+++ Dataset entries +++

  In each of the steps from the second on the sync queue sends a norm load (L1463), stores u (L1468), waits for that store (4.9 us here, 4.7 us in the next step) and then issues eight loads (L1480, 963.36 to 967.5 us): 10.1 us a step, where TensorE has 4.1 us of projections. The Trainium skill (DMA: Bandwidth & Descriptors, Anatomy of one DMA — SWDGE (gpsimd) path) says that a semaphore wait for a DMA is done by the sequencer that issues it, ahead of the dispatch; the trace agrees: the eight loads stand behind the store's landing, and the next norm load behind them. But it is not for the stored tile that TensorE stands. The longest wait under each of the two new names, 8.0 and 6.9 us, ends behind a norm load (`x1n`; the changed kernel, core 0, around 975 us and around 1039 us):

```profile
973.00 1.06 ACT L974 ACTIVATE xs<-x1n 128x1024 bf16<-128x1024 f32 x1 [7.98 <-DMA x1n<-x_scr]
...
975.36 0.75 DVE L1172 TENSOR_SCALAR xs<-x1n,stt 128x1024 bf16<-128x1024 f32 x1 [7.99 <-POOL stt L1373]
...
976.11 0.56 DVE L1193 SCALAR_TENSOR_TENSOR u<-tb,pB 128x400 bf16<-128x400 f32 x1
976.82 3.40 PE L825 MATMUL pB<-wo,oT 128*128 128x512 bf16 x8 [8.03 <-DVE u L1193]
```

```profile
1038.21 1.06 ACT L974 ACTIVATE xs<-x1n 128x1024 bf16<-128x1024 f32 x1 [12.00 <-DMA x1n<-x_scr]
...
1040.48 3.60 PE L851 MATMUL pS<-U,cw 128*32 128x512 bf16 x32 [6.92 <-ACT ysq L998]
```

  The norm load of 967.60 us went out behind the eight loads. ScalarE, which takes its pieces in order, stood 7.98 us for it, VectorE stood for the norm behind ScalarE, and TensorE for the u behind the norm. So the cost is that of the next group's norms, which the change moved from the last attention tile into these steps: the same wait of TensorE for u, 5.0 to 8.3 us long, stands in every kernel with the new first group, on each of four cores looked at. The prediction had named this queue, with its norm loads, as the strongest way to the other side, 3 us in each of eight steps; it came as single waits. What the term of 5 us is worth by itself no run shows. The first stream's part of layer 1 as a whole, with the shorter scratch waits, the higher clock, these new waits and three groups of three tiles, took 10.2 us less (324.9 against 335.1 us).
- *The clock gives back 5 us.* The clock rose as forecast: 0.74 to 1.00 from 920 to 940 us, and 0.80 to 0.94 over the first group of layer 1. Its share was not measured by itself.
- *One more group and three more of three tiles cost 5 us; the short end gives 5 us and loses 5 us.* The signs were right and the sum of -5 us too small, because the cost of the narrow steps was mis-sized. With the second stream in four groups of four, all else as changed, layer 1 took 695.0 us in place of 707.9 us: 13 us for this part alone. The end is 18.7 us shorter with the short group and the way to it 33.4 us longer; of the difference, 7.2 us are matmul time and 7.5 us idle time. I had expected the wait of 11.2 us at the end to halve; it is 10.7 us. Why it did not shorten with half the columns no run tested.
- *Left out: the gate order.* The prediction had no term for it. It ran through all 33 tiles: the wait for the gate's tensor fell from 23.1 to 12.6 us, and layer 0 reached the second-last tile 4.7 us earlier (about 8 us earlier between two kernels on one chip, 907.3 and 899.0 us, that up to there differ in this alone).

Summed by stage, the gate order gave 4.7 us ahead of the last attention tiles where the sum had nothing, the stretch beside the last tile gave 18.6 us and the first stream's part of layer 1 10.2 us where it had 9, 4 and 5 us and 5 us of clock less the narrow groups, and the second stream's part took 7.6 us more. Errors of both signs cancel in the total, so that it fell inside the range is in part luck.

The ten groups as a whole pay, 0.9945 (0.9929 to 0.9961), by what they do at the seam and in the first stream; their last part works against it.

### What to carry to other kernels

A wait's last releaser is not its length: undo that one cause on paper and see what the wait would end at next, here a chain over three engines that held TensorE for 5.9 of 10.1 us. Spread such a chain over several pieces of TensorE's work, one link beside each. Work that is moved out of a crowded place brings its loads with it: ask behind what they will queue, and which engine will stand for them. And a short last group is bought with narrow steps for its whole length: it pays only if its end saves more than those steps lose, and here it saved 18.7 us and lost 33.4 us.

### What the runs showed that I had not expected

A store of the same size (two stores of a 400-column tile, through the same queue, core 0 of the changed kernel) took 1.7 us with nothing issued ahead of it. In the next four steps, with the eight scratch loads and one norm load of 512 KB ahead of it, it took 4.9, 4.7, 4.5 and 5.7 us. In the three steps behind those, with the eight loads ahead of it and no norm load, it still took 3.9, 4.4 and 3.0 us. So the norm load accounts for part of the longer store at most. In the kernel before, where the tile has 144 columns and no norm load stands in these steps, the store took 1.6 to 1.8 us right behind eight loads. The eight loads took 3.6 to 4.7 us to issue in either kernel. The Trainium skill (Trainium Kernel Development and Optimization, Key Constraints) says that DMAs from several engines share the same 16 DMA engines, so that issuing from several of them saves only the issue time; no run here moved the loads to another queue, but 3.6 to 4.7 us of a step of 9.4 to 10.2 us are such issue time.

+++
+++ Dataset entries +++

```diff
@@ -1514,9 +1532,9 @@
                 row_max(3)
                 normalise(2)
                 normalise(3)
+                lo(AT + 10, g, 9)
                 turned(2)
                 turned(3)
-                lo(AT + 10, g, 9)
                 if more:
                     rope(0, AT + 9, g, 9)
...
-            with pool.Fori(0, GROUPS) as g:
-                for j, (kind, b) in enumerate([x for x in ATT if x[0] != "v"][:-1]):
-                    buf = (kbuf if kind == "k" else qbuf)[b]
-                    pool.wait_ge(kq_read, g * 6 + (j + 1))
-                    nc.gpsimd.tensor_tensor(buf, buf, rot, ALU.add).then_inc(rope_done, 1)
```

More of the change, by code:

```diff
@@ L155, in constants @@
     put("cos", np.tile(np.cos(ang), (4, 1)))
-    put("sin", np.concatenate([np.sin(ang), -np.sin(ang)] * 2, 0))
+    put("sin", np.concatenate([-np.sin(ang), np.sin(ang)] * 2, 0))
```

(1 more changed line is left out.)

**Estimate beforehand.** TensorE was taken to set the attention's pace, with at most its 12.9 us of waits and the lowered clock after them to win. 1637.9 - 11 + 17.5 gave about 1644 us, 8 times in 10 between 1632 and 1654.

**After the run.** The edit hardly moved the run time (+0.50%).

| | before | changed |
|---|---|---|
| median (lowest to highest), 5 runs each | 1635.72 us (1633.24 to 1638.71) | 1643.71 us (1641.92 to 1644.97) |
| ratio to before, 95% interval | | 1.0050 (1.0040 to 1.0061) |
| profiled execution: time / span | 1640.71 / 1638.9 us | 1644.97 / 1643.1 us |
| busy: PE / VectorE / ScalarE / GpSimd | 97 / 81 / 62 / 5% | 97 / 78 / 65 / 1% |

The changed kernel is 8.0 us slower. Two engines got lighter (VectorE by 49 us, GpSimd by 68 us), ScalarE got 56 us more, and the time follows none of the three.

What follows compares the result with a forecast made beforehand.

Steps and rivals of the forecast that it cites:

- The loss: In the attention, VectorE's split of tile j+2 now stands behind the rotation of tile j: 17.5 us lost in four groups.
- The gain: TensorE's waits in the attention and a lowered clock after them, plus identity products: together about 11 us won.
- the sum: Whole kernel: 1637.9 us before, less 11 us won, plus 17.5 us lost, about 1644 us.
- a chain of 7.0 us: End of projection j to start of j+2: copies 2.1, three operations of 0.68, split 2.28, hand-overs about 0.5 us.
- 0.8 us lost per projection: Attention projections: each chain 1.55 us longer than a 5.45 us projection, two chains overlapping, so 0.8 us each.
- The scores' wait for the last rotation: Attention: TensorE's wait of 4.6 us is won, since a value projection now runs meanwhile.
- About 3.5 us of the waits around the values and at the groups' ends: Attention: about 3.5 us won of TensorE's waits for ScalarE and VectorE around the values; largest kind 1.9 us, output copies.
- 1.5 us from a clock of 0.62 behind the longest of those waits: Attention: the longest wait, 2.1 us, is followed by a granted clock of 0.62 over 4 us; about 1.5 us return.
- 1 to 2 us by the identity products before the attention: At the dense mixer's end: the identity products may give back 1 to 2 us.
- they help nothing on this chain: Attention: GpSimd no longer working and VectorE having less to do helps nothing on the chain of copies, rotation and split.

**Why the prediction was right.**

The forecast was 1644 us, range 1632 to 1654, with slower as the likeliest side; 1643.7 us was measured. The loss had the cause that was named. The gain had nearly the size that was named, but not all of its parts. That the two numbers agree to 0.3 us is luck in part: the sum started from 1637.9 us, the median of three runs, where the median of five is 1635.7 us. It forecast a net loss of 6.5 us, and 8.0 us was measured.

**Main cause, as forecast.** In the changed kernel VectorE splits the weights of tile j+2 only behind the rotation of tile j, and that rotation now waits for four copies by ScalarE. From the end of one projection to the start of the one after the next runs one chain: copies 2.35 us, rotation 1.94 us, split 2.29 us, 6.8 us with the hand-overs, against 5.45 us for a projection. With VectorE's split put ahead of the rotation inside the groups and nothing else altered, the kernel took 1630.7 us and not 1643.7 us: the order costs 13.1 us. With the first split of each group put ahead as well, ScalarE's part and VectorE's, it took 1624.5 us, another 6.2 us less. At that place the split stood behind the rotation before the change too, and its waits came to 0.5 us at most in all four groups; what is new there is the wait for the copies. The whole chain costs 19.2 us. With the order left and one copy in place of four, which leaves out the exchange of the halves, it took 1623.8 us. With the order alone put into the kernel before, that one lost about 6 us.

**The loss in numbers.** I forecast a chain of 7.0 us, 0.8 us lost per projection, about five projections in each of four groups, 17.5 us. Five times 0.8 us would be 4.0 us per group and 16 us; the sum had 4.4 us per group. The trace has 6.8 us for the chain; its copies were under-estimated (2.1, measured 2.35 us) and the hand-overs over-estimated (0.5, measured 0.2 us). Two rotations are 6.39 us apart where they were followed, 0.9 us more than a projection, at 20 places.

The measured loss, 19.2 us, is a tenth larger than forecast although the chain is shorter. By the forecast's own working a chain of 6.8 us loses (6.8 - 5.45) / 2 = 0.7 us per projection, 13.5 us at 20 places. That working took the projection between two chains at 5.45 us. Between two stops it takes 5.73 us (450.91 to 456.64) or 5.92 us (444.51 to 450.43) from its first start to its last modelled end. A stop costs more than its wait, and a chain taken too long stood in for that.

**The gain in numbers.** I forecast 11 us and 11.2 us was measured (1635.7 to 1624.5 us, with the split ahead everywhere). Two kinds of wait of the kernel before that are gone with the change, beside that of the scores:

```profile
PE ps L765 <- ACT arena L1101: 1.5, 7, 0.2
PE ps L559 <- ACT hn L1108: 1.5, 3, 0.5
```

+++

**Directions**
From the material above, set down exactly the lines between the line holding "The changed kernel is" and the line holding "- About 3.5", inclusive. Include nothing else.

**The completed task**
The changed kernel is 8.0 us slower. Two engines got lighter (VectorE by 49 us, GpSimd by 68 us), ScalarE got 56 us more, and the time follows none of the three.

What follows compares the result with a forecast made beforehand.

Steps and rivals of the forecast that it cites:

- The loss: In the attention, VectorE's split of tile j+2 now stands behind the rotation of tile j: 17.5 us lost in four groups.
- The gain: TensorE's waits in the attention and a lowered clock after them, plus identity products: together about 11 us won.
- the sum: Whole kernel: 1637.9 us before, less 11 us won, plus 17.5 us lost, about 1644 us.
- a chain of 7.0 us: End of projection j to start of j+2: copies 2.1, three operations of 0.68, split 2.28, hand-overs about 0.5 us.
- 0.8 us lost per projection: Attention projections: each chain 1.55 us longer than a 5.45 us projection, two chains overlapping, so 0.8 us each.
- The scores' wait for the last rotation: Attention: TensorE's wait of 4.6 us is won, since a value projection now runs meanwhile.
- About 3.5 us of the waits around the values and at the groups' ends: Attention: about 3.5 us won of TensorE's waits for ScalarE and VectorE around the values; largest kind 1.9 us, output copies.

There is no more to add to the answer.